--- What to produce ---
Using the data below, show every line where the word "point" occurs.

______

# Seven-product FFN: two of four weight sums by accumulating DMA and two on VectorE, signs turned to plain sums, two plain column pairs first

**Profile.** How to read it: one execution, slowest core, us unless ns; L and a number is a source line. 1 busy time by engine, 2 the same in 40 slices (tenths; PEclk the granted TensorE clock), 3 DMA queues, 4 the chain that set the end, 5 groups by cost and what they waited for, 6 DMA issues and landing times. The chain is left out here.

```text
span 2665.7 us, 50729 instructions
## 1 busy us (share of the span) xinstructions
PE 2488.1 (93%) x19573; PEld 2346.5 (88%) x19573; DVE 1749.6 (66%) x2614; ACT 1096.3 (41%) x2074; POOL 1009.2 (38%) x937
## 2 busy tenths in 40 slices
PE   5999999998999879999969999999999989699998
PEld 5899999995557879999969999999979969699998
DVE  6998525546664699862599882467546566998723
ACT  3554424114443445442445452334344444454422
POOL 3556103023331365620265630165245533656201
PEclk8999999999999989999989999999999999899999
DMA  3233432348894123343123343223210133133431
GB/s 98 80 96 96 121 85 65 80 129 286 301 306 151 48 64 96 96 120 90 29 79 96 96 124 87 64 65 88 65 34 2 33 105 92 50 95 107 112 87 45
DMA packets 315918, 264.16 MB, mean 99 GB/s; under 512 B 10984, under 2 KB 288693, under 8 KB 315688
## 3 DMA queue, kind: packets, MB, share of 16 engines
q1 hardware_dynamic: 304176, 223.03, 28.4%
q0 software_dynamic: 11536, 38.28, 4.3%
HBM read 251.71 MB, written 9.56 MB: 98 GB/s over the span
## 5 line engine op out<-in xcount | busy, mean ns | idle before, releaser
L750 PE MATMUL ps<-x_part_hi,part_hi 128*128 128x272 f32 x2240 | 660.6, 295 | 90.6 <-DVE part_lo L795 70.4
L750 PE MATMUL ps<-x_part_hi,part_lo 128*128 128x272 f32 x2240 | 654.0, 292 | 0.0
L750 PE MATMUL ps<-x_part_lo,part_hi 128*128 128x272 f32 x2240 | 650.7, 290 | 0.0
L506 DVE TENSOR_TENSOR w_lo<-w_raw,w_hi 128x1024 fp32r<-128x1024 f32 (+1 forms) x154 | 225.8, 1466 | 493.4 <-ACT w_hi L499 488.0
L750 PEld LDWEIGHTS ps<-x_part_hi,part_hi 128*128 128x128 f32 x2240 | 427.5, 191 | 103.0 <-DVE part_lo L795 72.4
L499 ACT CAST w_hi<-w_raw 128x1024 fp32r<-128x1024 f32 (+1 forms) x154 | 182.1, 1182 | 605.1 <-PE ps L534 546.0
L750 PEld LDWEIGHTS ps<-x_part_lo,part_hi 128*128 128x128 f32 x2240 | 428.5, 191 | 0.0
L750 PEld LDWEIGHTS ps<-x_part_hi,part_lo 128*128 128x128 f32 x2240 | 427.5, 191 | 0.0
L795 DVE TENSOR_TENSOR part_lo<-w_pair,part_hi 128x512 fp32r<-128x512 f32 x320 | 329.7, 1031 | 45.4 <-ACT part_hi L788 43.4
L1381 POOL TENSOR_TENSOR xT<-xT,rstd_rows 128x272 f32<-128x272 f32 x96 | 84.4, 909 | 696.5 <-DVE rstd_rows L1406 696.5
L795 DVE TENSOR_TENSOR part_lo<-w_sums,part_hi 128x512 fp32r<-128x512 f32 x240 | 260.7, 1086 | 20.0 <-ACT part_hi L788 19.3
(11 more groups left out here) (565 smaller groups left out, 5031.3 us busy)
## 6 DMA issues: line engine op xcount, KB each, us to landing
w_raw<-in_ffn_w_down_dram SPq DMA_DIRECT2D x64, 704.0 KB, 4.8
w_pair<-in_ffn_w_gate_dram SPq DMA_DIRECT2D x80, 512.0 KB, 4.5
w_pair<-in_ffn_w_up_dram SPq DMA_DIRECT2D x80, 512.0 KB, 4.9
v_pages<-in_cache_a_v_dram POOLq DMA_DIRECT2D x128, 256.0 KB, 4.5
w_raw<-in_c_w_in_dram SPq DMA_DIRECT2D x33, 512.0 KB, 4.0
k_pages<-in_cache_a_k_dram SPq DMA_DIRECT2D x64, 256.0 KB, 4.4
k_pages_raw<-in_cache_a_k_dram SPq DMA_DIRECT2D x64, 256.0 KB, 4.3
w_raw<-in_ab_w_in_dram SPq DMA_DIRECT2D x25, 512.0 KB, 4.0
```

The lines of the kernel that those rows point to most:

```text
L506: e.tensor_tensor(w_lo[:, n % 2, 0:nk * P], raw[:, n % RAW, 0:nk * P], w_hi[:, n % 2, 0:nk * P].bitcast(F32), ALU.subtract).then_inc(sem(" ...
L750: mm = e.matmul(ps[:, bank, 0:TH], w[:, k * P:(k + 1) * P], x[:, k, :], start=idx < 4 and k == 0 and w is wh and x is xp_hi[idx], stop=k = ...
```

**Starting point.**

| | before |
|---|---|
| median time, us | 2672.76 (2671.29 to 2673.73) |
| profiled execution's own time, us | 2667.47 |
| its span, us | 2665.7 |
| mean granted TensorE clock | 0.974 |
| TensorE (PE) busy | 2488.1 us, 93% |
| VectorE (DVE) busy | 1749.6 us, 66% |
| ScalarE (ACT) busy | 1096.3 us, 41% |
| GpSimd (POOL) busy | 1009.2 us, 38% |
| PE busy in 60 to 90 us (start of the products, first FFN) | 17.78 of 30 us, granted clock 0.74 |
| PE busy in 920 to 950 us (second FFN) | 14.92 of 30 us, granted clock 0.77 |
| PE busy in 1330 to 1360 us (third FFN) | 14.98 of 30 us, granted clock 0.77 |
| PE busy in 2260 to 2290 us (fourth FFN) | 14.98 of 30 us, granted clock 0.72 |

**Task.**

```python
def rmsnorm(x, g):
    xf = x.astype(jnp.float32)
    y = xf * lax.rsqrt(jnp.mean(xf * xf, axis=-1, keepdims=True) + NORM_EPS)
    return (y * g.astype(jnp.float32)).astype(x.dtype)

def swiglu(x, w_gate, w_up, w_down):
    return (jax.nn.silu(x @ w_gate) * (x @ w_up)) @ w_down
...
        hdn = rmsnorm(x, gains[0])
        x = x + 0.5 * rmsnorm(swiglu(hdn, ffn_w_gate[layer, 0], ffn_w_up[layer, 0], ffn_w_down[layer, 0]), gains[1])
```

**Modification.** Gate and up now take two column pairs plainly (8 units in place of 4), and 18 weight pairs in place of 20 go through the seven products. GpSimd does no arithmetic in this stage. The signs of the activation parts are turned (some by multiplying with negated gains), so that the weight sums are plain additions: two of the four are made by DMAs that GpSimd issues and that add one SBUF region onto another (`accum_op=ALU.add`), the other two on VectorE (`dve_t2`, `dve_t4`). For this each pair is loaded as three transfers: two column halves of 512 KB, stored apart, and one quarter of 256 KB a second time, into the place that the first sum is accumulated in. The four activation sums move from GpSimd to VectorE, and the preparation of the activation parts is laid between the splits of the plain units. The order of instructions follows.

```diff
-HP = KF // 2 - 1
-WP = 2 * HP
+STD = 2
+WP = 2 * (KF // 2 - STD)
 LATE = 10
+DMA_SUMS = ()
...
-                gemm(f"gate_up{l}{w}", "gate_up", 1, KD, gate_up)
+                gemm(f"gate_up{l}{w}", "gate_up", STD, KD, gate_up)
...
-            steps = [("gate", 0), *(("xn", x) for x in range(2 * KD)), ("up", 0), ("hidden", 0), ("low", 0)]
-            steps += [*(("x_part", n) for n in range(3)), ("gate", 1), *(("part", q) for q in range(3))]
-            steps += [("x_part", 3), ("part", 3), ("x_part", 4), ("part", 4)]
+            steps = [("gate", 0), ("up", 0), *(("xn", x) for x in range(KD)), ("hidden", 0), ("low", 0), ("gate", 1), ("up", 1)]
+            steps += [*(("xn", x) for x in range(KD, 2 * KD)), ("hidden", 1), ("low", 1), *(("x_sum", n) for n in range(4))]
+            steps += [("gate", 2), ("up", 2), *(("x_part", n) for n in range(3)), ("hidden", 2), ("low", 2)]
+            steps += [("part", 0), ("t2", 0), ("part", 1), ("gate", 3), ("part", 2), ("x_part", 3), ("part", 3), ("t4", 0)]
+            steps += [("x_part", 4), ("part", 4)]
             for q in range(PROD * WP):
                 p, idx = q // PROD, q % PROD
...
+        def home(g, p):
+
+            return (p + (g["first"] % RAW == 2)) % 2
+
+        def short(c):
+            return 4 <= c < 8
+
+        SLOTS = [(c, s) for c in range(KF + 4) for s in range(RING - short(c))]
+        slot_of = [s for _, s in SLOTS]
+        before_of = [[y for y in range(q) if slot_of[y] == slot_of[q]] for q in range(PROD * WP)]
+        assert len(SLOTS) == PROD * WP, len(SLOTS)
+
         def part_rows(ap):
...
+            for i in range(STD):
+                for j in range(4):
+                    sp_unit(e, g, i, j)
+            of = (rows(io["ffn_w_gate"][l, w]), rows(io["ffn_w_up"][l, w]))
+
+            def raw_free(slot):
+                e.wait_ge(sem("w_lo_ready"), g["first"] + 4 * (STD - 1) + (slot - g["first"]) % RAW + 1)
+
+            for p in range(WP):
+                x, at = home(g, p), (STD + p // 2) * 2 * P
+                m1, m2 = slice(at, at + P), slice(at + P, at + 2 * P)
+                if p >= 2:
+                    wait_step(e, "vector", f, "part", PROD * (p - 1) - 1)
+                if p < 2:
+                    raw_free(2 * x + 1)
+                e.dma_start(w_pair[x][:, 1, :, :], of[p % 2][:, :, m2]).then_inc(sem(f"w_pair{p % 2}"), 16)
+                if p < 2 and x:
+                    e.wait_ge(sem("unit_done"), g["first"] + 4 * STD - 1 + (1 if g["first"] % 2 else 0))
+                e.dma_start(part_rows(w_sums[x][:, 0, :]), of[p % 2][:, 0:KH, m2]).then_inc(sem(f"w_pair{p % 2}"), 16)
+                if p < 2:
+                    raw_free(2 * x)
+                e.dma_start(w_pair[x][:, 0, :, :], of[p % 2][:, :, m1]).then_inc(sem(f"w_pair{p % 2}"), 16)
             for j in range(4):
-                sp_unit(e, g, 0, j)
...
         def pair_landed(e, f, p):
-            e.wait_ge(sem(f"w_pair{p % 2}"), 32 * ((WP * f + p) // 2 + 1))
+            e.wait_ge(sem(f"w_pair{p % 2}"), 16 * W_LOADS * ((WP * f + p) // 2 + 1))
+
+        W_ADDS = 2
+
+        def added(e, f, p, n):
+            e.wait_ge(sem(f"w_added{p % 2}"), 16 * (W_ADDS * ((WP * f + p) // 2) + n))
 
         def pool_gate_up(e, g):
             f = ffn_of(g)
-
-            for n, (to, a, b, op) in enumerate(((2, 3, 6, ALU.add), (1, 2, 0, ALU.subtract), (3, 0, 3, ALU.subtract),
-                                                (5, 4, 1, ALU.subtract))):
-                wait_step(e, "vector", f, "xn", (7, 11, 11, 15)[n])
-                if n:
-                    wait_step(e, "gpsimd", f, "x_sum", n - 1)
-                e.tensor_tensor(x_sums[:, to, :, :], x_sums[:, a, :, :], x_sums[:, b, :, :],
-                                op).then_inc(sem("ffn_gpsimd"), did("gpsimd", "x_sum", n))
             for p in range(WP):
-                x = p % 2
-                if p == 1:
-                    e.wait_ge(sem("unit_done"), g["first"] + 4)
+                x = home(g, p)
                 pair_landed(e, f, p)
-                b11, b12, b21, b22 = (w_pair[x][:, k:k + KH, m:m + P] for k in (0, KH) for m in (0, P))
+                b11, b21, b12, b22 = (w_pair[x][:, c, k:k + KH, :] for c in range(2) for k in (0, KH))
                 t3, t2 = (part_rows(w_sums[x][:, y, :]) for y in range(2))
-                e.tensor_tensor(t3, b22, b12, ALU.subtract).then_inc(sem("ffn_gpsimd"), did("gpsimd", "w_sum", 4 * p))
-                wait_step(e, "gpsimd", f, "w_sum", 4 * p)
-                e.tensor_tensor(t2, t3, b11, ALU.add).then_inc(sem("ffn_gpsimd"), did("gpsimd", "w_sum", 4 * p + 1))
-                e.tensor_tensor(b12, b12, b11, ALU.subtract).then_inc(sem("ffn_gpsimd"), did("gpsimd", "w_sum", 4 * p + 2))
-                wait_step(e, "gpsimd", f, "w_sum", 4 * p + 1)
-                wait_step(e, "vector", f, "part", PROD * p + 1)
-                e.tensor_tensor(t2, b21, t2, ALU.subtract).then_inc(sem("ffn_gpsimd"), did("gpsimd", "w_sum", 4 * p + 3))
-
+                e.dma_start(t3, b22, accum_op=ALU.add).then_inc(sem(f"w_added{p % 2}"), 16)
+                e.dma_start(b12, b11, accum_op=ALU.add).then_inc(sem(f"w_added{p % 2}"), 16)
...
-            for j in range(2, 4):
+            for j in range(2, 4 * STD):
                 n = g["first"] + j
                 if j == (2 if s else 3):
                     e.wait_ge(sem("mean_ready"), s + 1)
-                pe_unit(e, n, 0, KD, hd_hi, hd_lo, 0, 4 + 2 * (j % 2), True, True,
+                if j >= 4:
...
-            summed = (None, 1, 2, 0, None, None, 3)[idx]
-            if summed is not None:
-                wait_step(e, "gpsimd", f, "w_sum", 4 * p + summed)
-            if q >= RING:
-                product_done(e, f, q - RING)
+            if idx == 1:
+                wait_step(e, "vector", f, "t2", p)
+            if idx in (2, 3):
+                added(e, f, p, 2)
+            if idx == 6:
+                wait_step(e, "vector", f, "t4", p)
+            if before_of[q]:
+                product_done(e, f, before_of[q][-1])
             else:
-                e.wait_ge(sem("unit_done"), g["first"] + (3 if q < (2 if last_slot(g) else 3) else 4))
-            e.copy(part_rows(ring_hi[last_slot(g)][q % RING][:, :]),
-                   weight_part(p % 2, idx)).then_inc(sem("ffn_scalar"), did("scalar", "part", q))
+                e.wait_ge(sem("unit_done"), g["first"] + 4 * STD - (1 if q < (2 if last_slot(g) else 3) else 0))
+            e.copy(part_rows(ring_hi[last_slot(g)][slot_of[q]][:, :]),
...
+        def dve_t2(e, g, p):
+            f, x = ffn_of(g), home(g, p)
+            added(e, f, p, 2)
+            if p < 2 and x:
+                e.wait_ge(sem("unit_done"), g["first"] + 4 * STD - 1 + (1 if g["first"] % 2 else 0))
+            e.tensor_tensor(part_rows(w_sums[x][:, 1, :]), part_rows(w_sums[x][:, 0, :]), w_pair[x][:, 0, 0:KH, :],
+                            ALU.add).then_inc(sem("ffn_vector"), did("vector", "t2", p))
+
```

______

--- Task result ---
The lines of the kernel that those rows point to most:
**Starting point.**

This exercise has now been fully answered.